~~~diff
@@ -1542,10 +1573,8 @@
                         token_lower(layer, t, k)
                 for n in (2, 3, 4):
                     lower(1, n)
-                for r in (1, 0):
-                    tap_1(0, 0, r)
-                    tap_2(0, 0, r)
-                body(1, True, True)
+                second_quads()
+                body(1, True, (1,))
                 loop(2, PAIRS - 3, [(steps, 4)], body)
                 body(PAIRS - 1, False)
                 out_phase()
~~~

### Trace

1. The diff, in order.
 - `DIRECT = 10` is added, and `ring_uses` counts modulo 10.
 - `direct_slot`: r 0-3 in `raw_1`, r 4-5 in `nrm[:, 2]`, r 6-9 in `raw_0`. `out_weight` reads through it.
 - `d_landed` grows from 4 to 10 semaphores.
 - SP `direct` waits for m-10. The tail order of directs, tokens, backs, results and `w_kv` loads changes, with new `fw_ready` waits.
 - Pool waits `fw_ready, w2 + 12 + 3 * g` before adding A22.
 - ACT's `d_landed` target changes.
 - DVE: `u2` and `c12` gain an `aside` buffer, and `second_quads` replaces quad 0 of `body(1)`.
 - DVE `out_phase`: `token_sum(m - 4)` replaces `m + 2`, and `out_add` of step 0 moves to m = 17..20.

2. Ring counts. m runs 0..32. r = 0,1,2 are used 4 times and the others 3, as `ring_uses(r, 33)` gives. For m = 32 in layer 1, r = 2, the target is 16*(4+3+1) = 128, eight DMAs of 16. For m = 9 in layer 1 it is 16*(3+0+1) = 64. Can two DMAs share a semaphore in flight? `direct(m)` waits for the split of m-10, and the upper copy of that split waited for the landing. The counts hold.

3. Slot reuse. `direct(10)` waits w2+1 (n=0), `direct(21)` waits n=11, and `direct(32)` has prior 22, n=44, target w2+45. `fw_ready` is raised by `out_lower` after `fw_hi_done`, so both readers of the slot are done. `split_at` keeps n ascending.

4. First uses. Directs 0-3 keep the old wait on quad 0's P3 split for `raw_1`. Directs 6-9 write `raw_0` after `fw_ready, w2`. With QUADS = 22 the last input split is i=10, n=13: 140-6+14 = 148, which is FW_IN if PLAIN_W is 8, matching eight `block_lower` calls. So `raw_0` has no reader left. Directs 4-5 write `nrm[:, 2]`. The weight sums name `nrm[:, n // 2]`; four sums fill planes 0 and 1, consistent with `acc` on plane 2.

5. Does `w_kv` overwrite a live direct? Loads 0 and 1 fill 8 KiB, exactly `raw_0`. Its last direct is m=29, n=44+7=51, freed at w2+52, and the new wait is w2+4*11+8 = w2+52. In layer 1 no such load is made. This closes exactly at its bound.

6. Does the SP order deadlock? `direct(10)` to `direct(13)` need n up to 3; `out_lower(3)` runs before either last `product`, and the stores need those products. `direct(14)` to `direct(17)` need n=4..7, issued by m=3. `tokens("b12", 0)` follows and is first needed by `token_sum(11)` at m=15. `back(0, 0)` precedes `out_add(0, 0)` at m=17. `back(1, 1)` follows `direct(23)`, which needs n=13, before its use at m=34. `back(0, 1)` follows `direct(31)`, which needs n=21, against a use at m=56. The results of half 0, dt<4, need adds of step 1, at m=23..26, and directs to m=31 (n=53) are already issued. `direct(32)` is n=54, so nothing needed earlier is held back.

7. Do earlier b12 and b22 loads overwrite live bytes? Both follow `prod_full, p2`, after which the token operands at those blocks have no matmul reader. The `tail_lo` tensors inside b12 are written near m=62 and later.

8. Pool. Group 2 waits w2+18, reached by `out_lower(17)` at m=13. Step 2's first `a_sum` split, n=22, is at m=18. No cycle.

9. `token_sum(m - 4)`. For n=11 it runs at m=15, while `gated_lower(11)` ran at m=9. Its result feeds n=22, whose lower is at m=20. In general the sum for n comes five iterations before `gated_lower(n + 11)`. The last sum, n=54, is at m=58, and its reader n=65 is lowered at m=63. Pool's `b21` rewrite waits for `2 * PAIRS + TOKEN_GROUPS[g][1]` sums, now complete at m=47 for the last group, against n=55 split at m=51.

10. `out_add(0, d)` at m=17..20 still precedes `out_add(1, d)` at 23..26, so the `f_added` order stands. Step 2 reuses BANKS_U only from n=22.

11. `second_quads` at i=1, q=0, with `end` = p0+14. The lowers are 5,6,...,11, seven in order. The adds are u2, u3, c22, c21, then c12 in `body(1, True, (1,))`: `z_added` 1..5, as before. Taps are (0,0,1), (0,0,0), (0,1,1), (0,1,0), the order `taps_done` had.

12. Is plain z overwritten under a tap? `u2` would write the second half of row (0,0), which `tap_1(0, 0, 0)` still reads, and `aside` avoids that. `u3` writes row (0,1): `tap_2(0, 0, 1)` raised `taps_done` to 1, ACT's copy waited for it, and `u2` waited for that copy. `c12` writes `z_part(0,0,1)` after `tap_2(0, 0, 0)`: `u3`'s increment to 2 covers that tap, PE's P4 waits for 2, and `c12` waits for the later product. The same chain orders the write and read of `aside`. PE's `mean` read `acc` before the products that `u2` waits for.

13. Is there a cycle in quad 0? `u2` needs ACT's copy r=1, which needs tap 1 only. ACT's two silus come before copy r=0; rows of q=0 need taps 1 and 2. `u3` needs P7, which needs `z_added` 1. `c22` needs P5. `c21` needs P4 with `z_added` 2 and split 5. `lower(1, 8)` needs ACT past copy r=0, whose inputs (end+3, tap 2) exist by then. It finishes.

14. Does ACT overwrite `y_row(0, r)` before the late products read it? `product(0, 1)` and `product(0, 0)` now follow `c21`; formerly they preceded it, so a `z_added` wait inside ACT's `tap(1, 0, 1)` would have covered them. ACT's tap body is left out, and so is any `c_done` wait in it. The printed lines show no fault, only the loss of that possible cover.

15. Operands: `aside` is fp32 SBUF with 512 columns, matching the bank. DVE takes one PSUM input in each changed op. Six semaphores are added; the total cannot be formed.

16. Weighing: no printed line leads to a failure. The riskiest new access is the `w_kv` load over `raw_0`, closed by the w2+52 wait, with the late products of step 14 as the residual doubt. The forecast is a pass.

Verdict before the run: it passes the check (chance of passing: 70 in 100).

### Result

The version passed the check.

ACTIVITY: Restating every entry above word for word is the whole task.

SOLUTION TO THIS TASK:
~~~diff
@@ -1542,10 +1573,8 @@
                         token_lower(layer, t, k)
                 for n in (2, 3, 4):
                     lower(1, n)
-                for r in (1, 0):
-                    tap_1(0, 0, r)
-                    tap_2(0, 0, r)
-                body(1, True, True)
+                second_quads()
+                body(1, True, (1,))
                 loop(2, PAIRS - 3, [(steps, 4)], body)
                 body(PAIRS - 1, False)
                 out_phase()
~~~

### Trace

1. The diff, in order.
 - `DIRECT = 10` is added, and `ring_uses` counts modulo 10.
 - `direct_slot`: r 0-3 in `raw_1`, r 4-5 in `nrm[:, 2]`, r 6-9 in `raw_0`. `out_weight` reads through it.
 - `d_landed` grows from 4 to 10 semaphores.
 - SP `direct` waits for m-10. The tail order of directs, tokens, backs, results and `w_kv` loads changes, with new `fw_ready` waits.
 - Pool waits `fw_ready, w2 + 12 + 3 * g` before adding A22.
 - ACT's `d_landed` target changes.
 - DVE: `u2` and `c12` gain an `aside` buffer, and `second_quads` replaces quad 0 of `body(1)`.
 - DVE `out_phase`: `token_sum(m - 4)` replaces `m + 2`, and `out_add` of step 0 moves to m = 17..20.

2. Ring counts. m runs 0..32. r = 0,1,2 are used 4 times and the others 3, as `ring_uses(r, 33)` gives. For m = 32 in layer 1, r = 2, the target is 16*(4+3+1) = 128, eight DMAs of 16. For m = 9 in layer 1 it is 16*(3+0+1) = 64. Can two DMAs share a semaphore in flight? `direct(m)` waits for the split of m-10, and the upper copy of that split waited for the landing. The counts hold.

3. Slot reuse. `direct(10)` waits w2+1 (n=0), `direct(21)` waits n=11, and `direct(32)` has prior 22, n=44, target w2+45. `fw_ready` is raised by `out_lower` after `fw_hi_done`, so both readers of the slot are done. `split_at` keeps n ascending.

4. First uses. Directs 0-3 keep the old wait on quad 0's P3 split for `raw_1`. Directs 6-9 write `raw_0` after `fw_ready, w2`. With QUADS = 22 the last input split is i=10, n=13: 140-6+14 = 148, which is FW_IN if PLAIN_W is 8, matching eight `block_lower` calls. So `raw_0` has no reader left. Directs 4-5 write `nrm[:, 2]`. The weight sums name `nrm[:, n // 2]`; four sums fill planes 0 and 1, consistent with `acc` on plane 2.

5. Does `w_kv` overwrite a live direct? Loads 0 and 1 fill 8 KiB, exactly `raw_0`. Its last direct is m=29, n=44+7=51, freed at w2+52, and the new wait is w2+4*11+8 = w2+52. In layer 1 no such load is made. This closes exactly at its bound.

6. Does the SP order deadlock? `direct(10)` to `direct(13)` need n up to 3; `out_lower(3)` runs before either last `product`, and the stores need those products. `direct(14)` to `direct(17)` need n=4..7, issued by m=3. `tokens("b12", 0)` follows and is first needed by `token_sum(11)` at m=15. `back(0, 0)` precedes `out_add(0, 0)` at m=17. `back(1, 1)` follows `direct(23)`, which needs n=13, before its use at m=34. `back(0, 1)` follows `direct(31)`, which needs n=21, against a use at m=56. The results of half 0, dt<4, need adds of step 1, at m=23..26, and directs to m=31 (n=53) are already issued. `direct(32)` is n=54, so nothing needed earlier is held back.

7. Do earlier b12 and b22 loads overwrite live bytes? Both follow `prod_full, p2`, after which the token operands at those blocks have no matmul reader. The `tail_lo` tensors inside b12 are written near m=62 and later.

8. Pool. Group 2 waits w2+18, reached by `out_lower(17)` at m=13. Step 2's first `a_sum` split, n=22, is at m=18. No cycle.

9. `token_sum(m - 4)`. For n=11 it runs at m=15, while `gated_lower(11)` ran at m=9. Its result feeds n=22, whose lower is at m=20. In general the sum for n comes five iterations before `gated_lower(n + 11)`. The last sum, n=54, is at m=58, and its reader n=65 is lowered at m=63. Pool's `b21` rewrite waits for `2 * PAIRS + TOKEN_GROUPS[g][1]` sums, now complete at m=47 for the last group, against n=55 split at m=51.

10. `out_add(0, d)` at m=17..20 still precedes `out_add(1, d)` at 23..26, so the `f_added` order stands. Step 2 reuses BANKS_U only from n=22.

11. `second_quads` at i=1, q=0, with `end` = p0+14. The lowers are 5,6,...,11, seven in order. The adds are u2, u3, c22, c21, then c12 in `body(1, True, (1,))`: `z_added` 1..5, as before. Taps are (0,0,1), (0,0,0), (0,1,1), (0,1,0), the order `taps_done` had.

12. Is plain z overwritten under a tap? `u2` would write the second half of row (0,0), which `tap_1(0, 0, 0)` still reads, and `aside` avoids that. `u3` writes row (0,1): `tap_2(0, 0, 1)` raised `taps_done` to 1, ACT's copy waited for it, and `u2` waited for that copy. `c12` writes `z_part(0,0,1)` after `tap_2(0, 0, 0)`: `u3`'s increment to 2 covers that tap, PE's P4 waits for 2, and `c12` waits for the later product. The same chain orders the write and read of `aside`. PE's `mean` read `acc` before the products that `u2` waits for.

13. Is there a cycle in quad 0? `u2` needs ACT's copy r=1, which needs tap 1 only. ACT's two silus come before copy r=0; rows of q=0 need taps 1 and 2. `u3` needs P7, which needs `z_added` 1. `c22` needs P5. `c21` needs P4 with `z_added` 2 and split 5. `lower(1, 8)` needs ACT past copy r=0, whose inputs (end+3, tap 2) exist by then. It finishes.

14. Does ACT overwrite `y_row(0, r)` before the late products read it? `product(0, 1)` and `product(0, 0)` now follow `c21`; formerly they preceded it, so a `z_added` wait inside ACT's `tap(1, 0, 1)` would have covered them. ACT's tap body is left out, and so is any `c_done` wait in it. The printed lines show no fault, only the loss of that possible cover.

15. Operands: `aside` is fp32 SBUF with 512 columns, matching the bank. DVE takes one PSUM input in each changed op. Six semaphores are added; the total cannot be formed.

16. Weighing: no printed line leads to a failure. The riskiest new access is the `w_kv` load over `raw_0`, closed by the w2+52 wait, with the late products of step 14 as the residual doubt. The forecast is a pass.

Verdict before the run: it passes the check (chance of passing: 70 in 100).

### Result

The version passed the check.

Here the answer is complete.